--- START ---

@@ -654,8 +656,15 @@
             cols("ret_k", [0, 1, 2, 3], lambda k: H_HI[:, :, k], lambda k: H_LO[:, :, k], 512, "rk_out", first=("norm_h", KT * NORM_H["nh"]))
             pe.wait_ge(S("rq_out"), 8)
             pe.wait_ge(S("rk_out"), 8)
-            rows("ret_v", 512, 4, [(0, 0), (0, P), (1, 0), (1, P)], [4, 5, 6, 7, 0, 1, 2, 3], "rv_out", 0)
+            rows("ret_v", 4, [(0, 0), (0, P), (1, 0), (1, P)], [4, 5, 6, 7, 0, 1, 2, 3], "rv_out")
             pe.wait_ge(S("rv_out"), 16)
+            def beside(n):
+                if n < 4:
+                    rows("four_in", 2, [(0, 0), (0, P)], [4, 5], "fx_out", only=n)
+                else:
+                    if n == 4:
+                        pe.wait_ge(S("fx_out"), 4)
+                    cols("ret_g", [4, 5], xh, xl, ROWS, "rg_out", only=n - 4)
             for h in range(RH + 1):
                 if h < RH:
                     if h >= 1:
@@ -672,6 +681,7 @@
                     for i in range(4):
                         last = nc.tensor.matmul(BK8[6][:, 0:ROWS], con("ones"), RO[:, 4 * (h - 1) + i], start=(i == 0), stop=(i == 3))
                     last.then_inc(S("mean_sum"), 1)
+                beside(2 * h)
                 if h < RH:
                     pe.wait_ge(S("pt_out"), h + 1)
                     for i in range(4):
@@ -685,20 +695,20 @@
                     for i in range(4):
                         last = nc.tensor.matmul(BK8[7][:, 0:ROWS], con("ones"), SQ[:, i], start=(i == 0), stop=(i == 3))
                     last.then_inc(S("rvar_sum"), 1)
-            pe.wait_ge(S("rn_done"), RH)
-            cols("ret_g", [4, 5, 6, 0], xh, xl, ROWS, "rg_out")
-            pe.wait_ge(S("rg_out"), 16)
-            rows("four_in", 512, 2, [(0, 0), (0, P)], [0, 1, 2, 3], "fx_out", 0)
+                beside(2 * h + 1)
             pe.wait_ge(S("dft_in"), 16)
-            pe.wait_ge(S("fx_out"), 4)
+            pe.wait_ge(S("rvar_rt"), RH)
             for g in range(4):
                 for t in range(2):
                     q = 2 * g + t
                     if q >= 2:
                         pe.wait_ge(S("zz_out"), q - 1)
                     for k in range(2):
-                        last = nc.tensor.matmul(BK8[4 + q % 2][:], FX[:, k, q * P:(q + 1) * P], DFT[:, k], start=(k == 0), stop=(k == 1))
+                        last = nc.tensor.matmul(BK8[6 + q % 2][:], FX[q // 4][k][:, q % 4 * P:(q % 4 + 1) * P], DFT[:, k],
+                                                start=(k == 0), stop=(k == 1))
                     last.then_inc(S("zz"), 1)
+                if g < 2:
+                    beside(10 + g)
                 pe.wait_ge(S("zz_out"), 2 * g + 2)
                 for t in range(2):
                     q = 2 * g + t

--- END ---

EXERCISE DIRECTIONS: Look through the entries above and report each line where the string "only" occurs.

TASK ANSWER:
+                    rows("four_in", 2, [(0, 0), (0, P)], [4, 5], "fx_out", only=n)
+                    cols("ret_g", [4, 5], xh, xl, ROWS, "rg_out", only=n - 4)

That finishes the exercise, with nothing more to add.